■ **What needs to be done**:
The line containing "and 1 after" marks the end: output every line of the data up to it, and that line too, exactly as written.

*** Opening Extracted material ***

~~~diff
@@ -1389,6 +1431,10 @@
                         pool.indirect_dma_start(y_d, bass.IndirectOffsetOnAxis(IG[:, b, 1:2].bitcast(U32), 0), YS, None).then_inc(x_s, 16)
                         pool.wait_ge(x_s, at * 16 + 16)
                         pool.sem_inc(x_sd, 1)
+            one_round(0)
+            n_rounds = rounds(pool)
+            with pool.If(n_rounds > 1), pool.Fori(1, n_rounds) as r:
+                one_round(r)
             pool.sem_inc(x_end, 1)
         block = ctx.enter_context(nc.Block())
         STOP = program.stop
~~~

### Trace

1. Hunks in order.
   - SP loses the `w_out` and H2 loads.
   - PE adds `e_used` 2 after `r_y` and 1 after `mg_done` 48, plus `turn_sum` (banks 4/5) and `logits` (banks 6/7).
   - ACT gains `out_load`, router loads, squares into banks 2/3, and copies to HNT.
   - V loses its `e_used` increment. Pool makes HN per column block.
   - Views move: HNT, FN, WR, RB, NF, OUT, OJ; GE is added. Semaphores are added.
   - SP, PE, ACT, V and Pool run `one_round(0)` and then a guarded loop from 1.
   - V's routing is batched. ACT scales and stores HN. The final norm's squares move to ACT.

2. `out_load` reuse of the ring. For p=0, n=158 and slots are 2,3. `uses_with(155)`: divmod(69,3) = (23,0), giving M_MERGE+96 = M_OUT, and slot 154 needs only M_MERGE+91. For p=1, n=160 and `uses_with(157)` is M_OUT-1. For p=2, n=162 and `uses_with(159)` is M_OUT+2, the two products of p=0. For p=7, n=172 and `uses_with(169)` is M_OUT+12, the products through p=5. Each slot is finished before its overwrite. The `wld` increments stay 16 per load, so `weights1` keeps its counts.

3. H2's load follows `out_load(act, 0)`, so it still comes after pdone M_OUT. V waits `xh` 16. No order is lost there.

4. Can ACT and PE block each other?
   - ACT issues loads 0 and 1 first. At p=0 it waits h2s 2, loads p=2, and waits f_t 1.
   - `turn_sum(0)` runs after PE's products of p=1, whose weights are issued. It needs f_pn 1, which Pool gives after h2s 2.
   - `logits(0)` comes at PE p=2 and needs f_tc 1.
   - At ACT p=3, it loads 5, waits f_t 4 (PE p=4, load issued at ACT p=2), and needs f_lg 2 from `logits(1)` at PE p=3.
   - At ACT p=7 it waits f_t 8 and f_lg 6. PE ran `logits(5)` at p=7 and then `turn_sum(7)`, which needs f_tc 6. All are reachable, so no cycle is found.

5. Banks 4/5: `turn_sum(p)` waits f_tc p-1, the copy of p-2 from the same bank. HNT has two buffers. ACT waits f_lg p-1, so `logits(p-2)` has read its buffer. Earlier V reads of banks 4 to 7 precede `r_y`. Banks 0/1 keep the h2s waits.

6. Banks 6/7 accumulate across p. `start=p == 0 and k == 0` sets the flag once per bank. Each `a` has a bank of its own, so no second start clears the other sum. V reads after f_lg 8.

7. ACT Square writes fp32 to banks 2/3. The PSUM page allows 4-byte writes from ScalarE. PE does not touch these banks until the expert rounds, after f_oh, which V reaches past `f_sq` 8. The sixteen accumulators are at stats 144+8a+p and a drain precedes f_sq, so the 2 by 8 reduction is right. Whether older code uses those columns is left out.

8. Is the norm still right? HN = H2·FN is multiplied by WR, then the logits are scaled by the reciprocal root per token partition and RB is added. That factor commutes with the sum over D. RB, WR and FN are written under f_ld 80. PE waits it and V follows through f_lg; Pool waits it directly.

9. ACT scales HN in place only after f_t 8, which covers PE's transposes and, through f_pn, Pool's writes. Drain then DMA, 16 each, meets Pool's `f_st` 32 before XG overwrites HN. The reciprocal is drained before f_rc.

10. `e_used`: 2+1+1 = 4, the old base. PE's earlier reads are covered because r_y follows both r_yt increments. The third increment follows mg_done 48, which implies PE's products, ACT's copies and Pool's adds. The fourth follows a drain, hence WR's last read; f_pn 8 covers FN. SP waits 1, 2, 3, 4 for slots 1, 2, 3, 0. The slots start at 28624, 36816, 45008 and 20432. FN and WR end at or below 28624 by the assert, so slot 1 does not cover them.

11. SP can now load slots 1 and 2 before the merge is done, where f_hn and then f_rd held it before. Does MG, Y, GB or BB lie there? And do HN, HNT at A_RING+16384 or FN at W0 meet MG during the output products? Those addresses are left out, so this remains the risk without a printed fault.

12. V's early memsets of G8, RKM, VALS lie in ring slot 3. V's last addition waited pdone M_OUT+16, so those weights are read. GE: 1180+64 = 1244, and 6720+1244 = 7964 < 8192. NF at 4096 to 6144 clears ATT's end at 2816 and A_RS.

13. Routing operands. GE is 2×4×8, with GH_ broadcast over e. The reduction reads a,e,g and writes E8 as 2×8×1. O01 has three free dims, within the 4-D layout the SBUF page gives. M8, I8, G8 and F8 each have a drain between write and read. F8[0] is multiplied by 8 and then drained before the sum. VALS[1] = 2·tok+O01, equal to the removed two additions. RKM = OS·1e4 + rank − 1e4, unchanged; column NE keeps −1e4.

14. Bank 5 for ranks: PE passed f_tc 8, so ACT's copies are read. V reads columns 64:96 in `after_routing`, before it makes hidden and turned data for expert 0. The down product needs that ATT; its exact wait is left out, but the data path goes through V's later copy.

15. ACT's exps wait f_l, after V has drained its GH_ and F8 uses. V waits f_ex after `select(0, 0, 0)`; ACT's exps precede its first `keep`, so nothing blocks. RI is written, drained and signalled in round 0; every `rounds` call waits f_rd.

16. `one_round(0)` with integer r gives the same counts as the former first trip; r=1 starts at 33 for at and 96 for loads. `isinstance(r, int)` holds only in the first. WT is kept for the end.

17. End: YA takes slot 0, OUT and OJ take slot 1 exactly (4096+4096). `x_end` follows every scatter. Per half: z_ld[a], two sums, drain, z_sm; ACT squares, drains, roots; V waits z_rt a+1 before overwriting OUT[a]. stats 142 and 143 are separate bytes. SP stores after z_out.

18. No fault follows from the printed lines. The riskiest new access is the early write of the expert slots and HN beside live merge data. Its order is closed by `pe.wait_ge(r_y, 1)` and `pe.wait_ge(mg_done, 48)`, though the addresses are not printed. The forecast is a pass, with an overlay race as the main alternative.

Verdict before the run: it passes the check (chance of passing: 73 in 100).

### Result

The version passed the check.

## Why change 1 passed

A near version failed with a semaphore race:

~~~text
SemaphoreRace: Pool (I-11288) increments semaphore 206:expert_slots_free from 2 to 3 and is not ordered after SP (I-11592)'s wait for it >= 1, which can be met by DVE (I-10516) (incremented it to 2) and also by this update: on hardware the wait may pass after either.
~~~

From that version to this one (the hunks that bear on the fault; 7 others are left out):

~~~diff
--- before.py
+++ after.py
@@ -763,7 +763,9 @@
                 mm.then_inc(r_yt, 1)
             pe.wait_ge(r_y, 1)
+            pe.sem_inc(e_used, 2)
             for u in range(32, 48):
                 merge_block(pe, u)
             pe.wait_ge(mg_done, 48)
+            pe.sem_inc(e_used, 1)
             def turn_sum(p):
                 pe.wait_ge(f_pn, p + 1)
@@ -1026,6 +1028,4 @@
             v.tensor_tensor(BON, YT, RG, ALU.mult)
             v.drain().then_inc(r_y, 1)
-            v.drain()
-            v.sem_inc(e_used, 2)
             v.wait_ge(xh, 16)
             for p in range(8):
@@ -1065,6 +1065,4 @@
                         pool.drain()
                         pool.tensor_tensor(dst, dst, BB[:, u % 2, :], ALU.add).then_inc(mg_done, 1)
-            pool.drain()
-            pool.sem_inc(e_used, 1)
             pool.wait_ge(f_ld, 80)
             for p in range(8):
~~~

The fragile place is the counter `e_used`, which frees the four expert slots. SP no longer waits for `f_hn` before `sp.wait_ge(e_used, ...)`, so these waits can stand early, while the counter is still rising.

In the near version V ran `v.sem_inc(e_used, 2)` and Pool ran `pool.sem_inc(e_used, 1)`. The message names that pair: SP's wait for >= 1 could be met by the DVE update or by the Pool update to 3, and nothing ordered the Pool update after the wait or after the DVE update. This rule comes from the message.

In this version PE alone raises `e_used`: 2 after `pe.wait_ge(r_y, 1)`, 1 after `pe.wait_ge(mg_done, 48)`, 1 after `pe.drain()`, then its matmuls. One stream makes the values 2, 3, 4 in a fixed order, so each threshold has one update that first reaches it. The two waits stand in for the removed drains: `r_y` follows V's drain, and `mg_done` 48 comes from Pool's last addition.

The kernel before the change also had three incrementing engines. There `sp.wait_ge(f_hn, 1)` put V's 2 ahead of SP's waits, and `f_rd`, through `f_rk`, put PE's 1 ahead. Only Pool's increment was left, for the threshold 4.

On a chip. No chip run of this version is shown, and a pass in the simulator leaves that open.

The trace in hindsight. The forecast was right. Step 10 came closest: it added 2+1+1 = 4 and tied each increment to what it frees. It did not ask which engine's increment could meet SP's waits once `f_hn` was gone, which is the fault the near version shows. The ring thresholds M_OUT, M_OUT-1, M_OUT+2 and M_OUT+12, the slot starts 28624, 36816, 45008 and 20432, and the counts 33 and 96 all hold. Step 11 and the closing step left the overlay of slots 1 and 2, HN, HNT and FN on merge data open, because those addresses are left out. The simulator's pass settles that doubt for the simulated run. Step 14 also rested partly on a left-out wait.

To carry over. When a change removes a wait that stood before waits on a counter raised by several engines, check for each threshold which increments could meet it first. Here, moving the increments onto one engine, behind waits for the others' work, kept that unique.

*** Closing Extracted material ***

■ **Response to the exercise**:
~~~diff
@@ -1389,6 +1431,10 @@
                         pool.indirect_dma_start(y_d, bass.IndirectOffsetOnAxis(IG[:, b, 1:2].bitcast(U32), 0), YS, None).then_inc(x_s, 16)
                         pool.wait_ge(x_s, at * 16 + 16)
                         pool.sem_inc(x_sd, 1)
+            one_round(0)
+            n_rounds = rounds(pool)
+            with pool.If(n_rounds > 1), pool.Fori(1, n_rounds) as r:
+                one_round(r)
             pool.sem_inc(x_end, 1)
         block = ctx.enter_context(nc.Block())
         STOP = program.stop
~~~

### Trace

1. Hunks in order.
   - SP loses the `w_out` and H2 loads.
   - PE adds `e_used` 2 after `r_y` and 1 after `mg_done` 48, plus `turn_sum` (banks 4/5) and `logits` (banks 6/7).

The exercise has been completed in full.